[Source material]

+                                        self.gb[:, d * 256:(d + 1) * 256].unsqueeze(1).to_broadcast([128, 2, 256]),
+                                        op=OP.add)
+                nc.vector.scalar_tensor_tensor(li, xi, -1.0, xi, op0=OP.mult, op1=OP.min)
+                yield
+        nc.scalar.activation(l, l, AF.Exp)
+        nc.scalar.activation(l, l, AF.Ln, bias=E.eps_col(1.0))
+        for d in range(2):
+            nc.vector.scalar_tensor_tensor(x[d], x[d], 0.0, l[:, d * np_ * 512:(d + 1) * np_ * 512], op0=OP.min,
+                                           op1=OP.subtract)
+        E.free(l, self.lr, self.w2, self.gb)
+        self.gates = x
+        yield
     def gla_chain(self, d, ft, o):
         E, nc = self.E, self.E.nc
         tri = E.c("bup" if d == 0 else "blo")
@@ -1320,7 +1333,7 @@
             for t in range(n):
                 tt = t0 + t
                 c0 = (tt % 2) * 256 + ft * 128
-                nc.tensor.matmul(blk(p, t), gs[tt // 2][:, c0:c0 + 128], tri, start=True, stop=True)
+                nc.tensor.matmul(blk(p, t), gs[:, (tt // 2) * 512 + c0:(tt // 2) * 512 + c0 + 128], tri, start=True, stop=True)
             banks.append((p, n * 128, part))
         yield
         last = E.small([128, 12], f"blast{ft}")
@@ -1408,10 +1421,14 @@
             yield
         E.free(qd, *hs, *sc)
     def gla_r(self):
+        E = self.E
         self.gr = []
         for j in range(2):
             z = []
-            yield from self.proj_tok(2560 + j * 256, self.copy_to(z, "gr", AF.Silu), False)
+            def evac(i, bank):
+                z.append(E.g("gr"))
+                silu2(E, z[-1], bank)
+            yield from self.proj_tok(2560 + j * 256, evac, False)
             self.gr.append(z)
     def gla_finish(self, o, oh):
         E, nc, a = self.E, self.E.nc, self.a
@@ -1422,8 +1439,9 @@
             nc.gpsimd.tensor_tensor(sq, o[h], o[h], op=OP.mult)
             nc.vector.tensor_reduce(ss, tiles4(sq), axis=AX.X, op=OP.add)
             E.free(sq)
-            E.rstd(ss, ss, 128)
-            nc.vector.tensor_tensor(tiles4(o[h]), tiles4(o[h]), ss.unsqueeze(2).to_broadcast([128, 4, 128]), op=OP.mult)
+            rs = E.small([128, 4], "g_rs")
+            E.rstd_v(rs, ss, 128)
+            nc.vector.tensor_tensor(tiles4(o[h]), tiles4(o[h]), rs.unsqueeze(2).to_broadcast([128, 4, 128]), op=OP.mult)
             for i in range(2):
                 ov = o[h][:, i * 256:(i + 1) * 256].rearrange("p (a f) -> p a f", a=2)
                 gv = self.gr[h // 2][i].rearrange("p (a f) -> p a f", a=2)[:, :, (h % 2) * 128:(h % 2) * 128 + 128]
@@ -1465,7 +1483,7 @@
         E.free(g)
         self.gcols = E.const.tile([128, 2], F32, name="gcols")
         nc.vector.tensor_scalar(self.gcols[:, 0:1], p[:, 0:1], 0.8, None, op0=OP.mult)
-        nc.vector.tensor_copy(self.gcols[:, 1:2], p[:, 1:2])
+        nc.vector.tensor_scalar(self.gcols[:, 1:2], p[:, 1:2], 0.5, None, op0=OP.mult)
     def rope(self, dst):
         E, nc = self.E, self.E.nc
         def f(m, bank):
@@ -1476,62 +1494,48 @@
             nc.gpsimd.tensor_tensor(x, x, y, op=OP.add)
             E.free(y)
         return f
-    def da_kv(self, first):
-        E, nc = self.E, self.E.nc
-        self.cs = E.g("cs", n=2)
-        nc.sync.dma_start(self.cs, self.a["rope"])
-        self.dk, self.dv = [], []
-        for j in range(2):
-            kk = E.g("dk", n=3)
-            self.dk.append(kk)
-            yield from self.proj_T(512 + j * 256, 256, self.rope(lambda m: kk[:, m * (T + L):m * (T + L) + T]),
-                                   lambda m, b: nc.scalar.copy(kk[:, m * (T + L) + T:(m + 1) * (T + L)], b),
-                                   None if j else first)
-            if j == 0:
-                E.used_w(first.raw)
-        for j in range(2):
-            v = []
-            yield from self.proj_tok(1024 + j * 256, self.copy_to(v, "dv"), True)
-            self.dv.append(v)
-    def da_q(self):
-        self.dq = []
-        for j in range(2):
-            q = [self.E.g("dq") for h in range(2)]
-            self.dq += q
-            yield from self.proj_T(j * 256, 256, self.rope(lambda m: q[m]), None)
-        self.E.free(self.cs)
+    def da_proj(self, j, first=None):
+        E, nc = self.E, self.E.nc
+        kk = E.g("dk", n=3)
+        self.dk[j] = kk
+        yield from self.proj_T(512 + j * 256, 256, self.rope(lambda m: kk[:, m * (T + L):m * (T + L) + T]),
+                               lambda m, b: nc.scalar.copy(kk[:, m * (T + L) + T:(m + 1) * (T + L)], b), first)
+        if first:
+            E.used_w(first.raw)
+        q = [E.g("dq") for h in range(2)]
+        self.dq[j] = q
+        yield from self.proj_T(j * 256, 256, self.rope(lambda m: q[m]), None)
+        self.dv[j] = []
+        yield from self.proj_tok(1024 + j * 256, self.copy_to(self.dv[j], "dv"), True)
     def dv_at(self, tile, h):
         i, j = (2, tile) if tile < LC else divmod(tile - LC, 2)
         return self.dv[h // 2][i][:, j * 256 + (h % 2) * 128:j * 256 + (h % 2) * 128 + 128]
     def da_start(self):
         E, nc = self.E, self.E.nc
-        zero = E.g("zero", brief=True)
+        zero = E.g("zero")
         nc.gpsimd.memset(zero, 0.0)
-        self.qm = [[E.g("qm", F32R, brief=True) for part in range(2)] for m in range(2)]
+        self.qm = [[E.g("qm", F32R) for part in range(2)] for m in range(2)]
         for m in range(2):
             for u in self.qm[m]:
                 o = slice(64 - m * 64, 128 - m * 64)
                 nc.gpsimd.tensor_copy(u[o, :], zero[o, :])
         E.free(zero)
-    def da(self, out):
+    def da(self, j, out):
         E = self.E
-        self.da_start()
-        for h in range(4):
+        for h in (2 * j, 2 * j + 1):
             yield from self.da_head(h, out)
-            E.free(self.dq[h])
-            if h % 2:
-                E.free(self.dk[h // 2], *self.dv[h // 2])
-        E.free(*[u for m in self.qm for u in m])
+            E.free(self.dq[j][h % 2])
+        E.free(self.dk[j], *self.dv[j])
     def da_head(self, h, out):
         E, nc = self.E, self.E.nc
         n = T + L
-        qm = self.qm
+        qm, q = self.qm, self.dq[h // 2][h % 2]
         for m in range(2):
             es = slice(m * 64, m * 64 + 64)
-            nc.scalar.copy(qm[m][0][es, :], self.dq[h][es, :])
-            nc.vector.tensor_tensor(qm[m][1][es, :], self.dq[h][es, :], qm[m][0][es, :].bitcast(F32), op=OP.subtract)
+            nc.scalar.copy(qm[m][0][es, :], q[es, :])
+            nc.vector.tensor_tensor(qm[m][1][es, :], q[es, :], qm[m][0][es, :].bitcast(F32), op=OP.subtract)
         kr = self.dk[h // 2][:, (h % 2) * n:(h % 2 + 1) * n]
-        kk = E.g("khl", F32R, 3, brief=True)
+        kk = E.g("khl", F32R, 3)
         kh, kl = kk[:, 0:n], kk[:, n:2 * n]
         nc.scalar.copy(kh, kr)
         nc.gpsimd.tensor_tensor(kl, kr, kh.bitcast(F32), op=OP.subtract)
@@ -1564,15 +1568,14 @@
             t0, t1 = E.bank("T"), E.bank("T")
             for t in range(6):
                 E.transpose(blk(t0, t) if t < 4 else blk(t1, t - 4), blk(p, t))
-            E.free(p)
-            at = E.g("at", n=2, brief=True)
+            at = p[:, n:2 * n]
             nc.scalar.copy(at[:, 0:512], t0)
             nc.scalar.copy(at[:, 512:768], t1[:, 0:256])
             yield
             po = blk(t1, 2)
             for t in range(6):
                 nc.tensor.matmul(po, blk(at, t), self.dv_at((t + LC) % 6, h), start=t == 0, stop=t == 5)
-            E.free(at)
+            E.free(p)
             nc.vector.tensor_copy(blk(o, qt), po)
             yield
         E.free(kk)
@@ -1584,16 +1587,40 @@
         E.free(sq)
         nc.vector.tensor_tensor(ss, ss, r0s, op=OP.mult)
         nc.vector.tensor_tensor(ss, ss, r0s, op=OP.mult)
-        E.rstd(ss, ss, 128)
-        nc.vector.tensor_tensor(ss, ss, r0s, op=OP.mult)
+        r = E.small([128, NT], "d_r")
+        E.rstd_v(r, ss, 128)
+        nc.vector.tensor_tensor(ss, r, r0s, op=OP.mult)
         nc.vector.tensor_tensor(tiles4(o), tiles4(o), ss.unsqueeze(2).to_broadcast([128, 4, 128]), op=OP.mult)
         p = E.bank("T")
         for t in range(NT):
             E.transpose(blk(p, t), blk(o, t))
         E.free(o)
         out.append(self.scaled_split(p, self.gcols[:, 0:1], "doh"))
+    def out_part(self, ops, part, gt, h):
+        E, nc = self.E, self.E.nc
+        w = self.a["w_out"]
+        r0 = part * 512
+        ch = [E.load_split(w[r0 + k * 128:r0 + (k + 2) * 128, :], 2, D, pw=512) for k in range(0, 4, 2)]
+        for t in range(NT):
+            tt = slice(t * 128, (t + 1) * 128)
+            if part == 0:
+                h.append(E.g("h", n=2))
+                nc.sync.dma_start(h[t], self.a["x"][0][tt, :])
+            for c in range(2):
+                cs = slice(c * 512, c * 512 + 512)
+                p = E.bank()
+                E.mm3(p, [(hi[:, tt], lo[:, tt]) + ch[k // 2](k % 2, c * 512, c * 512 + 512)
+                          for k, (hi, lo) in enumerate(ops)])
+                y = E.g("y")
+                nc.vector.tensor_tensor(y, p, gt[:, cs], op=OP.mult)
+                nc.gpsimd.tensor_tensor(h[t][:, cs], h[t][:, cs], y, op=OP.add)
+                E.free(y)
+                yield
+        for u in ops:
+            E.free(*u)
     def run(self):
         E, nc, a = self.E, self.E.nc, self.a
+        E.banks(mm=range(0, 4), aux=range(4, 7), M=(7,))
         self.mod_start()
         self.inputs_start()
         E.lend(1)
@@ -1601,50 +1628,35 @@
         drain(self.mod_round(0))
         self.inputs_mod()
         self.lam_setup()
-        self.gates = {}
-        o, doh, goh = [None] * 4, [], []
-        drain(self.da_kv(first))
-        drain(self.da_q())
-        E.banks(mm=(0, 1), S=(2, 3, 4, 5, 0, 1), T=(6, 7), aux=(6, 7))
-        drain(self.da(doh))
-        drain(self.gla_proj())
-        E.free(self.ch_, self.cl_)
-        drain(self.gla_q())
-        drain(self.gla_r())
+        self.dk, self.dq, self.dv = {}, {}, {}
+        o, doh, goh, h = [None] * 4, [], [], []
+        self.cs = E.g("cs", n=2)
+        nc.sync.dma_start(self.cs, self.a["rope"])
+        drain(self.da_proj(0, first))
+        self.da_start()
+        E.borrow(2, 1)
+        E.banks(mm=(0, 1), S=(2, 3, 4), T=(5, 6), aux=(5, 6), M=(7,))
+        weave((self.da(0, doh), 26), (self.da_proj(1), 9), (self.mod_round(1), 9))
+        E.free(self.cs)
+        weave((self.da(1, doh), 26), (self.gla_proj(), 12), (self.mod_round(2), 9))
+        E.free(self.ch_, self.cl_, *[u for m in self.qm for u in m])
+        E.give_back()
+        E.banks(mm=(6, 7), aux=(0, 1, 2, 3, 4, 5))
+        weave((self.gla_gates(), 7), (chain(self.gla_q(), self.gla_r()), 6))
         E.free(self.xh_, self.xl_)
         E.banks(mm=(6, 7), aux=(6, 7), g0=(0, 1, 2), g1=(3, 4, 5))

[/Source material]

Scan the lines above for the word "drain", then copy each line that has it.

* Task output *
         drain(self.mod_round(0))
-        drain(self.da_kv(first))
-        drain(self.da_q())
-        drain(self.da(doh))
-        drain(self.gla_proj())
-        drain(self.gla_q())
-        drain(self.gla_r())
+        drain(self.da_proj(0, first))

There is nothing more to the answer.